** DATA FOR ANALYSIS follows **

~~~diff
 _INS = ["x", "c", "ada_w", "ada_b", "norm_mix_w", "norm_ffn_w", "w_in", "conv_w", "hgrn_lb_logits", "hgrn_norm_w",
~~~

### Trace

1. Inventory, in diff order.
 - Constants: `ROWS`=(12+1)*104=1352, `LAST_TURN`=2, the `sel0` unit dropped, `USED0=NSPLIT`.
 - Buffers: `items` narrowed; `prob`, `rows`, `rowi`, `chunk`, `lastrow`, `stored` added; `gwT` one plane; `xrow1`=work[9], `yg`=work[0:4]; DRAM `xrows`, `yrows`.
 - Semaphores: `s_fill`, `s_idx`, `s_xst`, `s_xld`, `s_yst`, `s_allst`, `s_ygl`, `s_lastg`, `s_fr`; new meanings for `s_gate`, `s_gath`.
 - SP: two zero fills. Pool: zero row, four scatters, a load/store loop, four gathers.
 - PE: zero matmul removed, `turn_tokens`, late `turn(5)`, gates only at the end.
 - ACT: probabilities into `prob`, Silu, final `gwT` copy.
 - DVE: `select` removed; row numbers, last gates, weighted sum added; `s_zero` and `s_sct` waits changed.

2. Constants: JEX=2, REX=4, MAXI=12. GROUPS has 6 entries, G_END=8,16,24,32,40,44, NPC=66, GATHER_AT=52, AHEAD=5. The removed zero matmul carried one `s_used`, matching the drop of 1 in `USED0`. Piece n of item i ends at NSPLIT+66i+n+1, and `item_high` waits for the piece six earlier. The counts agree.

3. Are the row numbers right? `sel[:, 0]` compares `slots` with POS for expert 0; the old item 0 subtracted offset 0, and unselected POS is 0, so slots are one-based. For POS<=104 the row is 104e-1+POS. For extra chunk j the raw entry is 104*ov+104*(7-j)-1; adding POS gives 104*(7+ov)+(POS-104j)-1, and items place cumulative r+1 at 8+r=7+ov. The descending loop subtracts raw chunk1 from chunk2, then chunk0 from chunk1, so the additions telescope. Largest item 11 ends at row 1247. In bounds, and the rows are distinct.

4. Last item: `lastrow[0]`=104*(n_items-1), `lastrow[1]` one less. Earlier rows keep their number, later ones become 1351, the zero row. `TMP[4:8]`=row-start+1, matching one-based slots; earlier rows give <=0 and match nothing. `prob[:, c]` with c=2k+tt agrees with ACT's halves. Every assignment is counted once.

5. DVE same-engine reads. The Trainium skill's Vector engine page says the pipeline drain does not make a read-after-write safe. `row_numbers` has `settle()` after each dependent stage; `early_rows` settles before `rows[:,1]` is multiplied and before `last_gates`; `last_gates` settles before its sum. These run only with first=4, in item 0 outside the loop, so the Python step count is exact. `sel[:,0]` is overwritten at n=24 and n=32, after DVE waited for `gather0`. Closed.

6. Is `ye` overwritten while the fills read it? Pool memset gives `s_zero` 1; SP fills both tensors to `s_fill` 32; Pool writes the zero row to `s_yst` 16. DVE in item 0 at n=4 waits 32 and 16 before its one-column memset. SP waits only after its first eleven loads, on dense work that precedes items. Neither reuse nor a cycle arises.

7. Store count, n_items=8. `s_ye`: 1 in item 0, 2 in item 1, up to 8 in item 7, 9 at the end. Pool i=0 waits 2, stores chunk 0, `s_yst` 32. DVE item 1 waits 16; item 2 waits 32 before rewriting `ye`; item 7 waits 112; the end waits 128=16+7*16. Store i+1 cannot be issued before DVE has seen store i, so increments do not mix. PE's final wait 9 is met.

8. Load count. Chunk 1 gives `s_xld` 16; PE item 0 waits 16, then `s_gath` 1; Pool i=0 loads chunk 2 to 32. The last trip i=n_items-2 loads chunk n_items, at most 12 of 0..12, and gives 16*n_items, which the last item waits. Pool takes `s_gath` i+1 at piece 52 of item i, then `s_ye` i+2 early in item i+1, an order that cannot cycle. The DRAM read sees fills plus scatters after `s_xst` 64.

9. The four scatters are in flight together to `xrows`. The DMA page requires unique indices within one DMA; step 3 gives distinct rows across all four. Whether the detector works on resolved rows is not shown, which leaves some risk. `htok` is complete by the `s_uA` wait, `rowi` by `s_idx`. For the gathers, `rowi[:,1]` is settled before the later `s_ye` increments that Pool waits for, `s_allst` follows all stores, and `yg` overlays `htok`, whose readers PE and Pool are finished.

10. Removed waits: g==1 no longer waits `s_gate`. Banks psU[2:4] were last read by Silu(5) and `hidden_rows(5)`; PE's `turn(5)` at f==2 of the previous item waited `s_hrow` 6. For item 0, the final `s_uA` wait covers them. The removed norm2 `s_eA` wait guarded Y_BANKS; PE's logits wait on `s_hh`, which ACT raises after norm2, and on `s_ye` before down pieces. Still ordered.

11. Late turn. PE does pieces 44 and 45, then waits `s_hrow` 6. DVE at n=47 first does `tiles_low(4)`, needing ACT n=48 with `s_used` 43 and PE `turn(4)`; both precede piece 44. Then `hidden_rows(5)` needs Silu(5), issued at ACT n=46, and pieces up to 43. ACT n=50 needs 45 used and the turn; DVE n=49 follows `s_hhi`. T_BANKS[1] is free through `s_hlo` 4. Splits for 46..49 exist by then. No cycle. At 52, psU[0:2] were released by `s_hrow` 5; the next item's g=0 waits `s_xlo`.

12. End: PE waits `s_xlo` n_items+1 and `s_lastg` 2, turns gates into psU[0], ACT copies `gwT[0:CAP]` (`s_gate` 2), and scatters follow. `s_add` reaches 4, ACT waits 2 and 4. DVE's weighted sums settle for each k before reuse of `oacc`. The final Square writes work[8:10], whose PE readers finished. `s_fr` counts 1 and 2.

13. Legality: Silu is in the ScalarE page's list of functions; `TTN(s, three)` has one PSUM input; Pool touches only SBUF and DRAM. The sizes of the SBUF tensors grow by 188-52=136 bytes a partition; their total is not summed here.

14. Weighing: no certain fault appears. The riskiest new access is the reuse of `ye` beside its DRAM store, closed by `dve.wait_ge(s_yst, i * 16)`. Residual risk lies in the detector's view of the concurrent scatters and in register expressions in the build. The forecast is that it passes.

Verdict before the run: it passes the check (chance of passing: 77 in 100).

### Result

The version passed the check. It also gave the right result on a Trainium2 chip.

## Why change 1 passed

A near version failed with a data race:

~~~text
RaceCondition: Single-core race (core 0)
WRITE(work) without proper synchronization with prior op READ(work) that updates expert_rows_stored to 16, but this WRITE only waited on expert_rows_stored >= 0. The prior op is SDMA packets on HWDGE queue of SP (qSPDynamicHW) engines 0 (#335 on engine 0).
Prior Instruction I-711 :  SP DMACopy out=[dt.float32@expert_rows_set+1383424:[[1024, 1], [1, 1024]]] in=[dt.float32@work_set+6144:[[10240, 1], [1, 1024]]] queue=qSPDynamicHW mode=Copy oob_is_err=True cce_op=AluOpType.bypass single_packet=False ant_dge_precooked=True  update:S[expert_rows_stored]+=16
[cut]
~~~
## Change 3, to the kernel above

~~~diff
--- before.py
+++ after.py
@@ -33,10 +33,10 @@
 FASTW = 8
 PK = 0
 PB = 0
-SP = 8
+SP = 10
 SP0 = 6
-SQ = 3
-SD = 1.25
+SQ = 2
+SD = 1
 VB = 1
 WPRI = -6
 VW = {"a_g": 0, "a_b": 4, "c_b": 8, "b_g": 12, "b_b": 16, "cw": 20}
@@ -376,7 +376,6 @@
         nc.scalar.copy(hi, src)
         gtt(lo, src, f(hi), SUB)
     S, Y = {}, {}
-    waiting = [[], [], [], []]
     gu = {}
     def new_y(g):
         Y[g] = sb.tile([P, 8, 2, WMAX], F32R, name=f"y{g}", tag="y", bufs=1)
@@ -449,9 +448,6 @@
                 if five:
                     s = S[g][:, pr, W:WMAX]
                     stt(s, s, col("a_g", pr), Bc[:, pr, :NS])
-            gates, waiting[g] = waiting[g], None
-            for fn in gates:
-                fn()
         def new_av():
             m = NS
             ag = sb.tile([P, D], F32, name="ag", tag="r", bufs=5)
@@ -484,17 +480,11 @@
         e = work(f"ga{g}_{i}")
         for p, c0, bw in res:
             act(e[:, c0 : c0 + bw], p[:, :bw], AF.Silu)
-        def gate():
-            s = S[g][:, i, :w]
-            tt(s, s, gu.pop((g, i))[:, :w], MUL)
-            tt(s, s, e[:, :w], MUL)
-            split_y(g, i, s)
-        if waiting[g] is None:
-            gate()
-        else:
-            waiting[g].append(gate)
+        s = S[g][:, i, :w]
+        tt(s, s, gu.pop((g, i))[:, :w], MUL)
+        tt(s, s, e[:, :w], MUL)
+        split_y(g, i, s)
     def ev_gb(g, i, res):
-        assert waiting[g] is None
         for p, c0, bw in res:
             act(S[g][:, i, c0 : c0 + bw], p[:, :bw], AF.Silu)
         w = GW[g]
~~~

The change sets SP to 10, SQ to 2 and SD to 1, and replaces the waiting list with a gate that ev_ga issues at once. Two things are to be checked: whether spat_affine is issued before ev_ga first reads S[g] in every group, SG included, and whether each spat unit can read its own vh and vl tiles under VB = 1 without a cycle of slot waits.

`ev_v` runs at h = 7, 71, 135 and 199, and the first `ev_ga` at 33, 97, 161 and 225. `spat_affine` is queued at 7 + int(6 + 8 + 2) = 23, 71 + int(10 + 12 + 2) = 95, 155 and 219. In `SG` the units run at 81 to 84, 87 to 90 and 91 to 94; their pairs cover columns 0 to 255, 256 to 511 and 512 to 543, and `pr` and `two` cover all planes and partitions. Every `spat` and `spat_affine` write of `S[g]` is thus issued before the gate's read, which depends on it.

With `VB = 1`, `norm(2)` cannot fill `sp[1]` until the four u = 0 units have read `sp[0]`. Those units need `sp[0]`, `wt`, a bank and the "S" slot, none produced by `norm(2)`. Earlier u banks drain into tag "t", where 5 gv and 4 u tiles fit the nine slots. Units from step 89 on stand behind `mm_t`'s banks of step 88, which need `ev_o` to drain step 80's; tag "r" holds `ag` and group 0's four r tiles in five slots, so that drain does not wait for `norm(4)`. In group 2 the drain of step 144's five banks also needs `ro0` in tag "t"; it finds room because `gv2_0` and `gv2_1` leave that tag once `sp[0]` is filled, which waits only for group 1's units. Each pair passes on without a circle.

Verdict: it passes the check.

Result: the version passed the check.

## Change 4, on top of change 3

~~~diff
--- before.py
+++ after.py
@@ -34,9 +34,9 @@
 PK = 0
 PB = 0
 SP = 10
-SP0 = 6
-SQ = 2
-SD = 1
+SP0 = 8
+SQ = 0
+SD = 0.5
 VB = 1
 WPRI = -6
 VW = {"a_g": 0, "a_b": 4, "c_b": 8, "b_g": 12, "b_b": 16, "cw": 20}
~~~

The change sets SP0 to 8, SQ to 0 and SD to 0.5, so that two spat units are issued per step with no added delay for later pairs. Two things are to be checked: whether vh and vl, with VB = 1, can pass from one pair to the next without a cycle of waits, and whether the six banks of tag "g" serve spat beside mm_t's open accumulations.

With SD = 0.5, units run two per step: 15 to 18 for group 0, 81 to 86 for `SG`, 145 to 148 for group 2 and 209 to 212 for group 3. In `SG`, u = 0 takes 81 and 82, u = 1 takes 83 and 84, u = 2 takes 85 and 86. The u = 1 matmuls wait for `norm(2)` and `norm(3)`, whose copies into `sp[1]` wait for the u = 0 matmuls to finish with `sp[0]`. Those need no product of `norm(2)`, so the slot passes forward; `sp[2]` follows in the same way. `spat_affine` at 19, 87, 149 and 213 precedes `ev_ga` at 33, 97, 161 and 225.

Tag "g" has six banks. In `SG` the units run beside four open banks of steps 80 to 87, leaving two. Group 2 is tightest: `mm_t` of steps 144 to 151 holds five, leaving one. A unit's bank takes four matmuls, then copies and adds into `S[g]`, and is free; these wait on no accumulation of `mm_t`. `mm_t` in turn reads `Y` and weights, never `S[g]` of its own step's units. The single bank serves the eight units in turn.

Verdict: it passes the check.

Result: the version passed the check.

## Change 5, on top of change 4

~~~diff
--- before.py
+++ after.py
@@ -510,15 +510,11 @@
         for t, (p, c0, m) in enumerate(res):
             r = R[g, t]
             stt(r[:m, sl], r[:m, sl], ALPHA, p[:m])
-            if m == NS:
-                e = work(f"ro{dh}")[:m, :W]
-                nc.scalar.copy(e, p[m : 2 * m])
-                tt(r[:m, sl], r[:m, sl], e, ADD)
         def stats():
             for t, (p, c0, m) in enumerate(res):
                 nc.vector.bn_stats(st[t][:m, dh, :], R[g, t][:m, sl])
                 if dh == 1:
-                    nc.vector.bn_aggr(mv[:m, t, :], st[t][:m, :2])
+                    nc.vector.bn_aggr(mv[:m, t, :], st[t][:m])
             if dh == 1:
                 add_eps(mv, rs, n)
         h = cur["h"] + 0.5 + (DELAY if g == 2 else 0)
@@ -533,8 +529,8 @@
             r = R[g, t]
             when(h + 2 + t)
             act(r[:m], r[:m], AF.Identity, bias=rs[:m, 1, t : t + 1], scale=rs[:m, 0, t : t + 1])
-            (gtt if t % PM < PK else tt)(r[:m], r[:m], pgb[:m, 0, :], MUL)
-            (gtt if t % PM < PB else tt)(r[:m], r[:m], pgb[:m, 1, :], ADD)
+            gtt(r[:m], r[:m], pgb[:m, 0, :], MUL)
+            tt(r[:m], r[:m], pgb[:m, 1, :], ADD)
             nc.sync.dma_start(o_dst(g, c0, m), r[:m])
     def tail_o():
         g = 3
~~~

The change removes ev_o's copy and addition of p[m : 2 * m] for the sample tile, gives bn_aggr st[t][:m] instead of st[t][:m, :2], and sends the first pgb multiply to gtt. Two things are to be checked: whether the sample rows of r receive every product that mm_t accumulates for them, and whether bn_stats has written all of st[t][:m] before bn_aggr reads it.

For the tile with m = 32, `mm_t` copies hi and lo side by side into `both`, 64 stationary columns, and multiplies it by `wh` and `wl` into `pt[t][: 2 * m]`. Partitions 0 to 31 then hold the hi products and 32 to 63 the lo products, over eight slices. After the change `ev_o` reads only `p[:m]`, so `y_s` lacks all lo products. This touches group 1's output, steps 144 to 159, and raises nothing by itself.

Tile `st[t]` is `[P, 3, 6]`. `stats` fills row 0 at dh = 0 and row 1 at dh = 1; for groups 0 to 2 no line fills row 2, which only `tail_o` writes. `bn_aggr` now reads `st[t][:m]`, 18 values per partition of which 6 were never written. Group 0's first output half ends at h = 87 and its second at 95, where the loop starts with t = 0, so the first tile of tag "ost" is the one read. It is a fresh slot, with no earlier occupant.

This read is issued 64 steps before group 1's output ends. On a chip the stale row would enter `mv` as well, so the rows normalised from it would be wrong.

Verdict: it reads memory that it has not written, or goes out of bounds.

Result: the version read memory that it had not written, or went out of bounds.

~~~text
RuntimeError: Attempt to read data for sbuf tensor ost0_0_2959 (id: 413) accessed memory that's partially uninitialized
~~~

** End of DATA FOR ANALYSIS **

WORK INSTRUCTION: Starting with the line above that holds "- ACT: probabilities" and stopping with the line that holds "2. Constants: JEX=2, REX=4, MAXI=12.", reproduce each line exactly, omitting all other lines.

OUTPUT FOR THIS EXERCISE:
 - ACT: probabilities into `prob`, Silu, final `gwT` copy.
 - DVE: `select` removed; row numbers, last gates, weighted sum added; `s_zero` and `s_sct` waits changed.

2. Constants: JEX=2, REX=4, MAXI=12. GROUPS has 6 entries, G_END=8,16,24,32,40,44, NPC=66, GATHER_AT=52, AHEAD=5. The removed zero matmul carried one `s_used`, matching the drop of 1 in `USED0`. Piece n of item i ends at NSPLIT+66i+n+1, and `item_high` waits for the piece six earlier. The counts agree.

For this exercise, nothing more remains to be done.